» **REQUIRED WORK**:
Your answer should be the exact lines of the data below from the one containing "1. The diff, in its order." through the one containing "- The final"; please include nothing else.

» **DATA FOR THIS EXERCISE**:

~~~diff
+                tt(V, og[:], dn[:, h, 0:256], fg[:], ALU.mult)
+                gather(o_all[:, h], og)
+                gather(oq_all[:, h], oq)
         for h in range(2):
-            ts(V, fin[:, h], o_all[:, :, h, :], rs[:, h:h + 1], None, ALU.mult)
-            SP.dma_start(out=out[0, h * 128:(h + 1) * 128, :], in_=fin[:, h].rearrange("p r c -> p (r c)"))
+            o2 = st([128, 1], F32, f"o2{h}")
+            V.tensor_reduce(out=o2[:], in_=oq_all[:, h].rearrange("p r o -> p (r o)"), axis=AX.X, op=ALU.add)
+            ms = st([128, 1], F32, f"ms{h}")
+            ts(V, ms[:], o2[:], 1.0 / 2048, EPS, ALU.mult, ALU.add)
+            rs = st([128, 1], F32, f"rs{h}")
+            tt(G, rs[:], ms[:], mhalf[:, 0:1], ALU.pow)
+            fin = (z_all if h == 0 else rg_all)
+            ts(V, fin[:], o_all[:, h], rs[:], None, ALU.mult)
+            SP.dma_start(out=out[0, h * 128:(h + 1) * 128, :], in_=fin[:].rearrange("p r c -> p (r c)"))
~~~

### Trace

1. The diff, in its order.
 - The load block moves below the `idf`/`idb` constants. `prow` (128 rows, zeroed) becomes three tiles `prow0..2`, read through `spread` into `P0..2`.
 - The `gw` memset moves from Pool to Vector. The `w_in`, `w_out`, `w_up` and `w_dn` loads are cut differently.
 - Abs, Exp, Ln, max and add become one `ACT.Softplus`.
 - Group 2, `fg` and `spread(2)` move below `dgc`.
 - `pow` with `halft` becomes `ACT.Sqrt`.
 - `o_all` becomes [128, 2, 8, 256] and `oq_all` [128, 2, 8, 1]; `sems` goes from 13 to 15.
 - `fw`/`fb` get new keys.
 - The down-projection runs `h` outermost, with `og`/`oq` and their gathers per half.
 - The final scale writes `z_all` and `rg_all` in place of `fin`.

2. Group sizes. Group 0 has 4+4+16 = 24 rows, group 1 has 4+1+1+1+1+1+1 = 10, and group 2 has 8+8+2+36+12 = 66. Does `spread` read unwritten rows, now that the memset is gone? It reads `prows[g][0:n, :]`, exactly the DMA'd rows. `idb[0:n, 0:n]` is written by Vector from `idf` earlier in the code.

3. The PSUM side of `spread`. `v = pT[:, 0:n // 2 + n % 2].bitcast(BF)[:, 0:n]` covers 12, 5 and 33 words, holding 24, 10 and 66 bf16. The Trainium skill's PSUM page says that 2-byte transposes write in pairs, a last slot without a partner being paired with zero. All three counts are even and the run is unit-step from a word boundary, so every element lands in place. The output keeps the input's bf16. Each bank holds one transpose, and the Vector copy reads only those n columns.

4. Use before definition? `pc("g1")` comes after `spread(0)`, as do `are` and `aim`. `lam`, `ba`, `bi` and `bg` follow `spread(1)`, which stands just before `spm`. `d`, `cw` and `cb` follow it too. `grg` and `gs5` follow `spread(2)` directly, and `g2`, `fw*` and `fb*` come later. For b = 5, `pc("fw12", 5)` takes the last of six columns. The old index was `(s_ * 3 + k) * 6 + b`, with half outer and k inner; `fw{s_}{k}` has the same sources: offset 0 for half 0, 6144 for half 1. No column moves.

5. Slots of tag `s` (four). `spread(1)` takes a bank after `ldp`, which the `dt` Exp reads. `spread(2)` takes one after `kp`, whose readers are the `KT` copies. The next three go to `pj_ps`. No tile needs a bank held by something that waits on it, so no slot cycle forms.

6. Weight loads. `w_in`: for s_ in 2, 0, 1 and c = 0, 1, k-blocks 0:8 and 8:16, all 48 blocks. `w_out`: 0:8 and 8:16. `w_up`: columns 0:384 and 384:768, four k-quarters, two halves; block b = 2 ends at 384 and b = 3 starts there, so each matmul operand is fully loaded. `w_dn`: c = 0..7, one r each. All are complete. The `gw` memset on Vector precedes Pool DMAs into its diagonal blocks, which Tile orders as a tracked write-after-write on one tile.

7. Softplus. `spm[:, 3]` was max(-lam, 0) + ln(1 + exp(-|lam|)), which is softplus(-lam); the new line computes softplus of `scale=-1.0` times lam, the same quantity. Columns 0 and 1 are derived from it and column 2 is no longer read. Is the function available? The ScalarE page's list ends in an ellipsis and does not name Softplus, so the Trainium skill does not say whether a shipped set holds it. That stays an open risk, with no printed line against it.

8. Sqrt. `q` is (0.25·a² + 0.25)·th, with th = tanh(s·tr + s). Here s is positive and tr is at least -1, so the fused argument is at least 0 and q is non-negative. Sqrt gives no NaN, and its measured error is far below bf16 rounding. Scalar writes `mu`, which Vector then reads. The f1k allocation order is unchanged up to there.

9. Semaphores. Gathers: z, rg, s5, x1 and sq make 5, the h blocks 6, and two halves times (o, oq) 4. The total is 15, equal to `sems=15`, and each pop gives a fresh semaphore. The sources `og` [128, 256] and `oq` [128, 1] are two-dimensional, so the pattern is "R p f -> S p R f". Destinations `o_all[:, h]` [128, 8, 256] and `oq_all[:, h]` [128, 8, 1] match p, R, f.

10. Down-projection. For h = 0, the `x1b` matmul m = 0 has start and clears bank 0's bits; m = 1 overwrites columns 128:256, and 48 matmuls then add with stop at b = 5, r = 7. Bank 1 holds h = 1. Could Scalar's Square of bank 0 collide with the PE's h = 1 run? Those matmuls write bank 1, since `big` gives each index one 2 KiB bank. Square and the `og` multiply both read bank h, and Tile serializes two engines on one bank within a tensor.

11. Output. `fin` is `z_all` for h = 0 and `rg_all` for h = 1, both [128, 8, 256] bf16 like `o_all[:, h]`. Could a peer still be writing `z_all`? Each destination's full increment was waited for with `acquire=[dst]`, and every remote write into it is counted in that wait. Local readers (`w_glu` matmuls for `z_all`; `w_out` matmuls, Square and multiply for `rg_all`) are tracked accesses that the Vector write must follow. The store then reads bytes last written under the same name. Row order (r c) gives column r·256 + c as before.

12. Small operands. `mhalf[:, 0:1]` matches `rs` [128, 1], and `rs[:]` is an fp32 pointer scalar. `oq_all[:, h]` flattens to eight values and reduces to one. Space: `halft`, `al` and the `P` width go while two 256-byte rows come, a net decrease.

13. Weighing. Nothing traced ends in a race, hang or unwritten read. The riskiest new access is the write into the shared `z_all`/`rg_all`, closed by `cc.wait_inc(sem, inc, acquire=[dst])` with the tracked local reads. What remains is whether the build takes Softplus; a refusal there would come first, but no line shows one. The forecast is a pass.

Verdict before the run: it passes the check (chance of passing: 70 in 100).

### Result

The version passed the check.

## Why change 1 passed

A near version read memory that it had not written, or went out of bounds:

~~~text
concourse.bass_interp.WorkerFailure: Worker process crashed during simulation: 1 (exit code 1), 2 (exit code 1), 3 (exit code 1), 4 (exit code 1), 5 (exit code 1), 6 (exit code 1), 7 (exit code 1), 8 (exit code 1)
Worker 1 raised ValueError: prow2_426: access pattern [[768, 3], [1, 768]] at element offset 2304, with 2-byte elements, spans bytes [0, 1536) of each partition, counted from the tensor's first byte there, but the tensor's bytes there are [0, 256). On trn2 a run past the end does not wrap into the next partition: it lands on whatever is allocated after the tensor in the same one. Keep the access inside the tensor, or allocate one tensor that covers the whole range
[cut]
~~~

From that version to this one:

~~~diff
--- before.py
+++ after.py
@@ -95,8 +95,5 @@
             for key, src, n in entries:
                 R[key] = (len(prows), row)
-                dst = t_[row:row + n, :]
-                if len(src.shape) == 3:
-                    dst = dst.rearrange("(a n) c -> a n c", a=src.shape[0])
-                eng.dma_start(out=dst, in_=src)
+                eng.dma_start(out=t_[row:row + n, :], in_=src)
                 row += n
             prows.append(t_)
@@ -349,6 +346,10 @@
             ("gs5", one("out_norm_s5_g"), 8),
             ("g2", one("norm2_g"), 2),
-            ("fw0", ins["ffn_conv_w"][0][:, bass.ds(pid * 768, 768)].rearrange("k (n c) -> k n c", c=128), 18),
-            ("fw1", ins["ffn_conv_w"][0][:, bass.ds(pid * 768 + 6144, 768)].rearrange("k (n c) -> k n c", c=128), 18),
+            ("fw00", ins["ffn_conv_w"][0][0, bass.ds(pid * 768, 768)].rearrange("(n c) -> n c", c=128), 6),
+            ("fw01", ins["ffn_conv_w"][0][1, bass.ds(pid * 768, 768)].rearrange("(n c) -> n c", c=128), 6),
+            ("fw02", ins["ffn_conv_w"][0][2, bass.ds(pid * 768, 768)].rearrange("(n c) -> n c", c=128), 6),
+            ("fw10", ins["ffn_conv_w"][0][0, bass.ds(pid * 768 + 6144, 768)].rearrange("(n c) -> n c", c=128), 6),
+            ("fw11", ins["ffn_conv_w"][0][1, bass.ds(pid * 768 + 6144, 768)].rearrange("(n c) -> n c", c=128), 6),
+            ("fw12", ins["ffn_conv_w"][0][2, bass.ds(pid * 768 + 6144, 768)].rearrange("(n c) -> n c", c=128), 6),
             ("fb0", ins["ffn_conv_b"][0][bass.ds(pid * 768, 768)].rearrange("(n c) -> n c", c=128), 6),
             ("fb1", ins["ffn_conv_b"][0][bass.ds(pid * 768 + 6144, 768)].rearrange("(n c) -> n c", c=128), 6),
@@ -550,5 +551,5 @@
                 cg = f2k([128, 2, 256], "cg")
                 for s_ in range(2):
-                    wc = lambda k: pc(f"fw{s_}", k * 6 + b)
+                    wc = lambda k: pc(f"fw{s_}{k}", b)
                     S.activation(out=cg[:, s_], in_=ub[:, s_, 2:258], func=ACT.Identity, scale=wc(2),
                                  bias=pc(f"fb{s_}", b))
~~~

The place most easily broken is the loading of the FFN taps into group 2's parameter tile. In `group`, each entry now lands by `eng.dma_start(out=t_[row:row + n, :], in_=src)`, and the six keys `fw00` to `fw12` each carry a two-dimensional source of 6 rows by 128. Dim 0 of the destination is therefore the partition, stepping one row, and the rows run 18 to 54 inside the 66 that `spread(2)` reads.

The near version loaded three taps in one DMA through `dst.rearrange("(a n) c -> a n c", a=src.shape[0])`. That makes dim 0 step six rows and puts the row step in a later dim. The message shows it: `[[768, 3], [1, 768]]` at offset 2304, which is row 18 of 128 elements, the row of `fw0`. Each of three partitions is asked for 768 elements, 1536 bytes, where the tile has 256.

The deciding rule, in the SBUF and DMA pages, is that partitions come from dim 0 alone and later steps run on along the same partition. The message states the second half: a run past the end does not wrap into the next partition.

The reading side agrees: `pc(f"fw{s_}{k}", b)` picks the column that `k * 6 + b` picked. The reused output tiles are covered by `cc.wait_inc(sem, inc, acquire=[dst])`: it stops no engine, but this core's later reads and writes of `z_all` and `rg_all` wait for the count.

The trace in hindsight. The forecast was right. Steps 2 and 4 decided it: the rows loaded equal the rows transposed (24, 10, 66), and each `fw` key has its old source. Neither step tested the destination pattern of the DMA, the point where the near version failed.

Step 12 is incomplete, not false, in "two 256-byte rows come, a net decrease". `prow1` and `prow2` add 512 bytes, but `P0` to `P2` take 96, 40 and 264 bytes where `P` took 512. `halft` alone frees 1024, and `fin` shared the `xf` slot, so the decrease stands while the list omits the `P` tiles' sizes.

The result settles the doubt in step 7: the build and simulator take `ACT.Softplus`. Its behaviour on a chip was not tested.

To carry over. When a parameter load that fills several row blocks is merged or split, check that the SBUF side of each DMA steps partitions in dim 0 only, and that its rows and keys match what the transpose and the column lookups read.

» **EXERCISE SOLUTION**:
1. The diff, in its order.
 - The load block moves below the `idf`/`idb` constants. `prow` (128 rows, zeroed) becomes three tiles `prow0..2`, read through `spread` into `P0..2`.
 - The `gw` memset moves from Pool to Vector. The `w_in`, `w_out`, `w_up` and `w_dn` loads are cut differently.
 - Abs, Exp, Ln, max and add become one `ACT.Softplus`.
 - Group 2, `fg` and `spread(2)` move below `dgc`.
 - `pow` with `halft` becomes `ACT.Sqrt`.
 - `o_all` becomes [128, 2, 8, 256] and `oq_all` [128, 2, 8, 1]; `sems` goes from 13 to 15.
 - `fw`/`fb` get new keys.
 - The down-projection runs `h` outermost, with `og`/`oq` and their gathers per half.
 - The final scale writes `z_all` and `rg_all` in place of `fin`.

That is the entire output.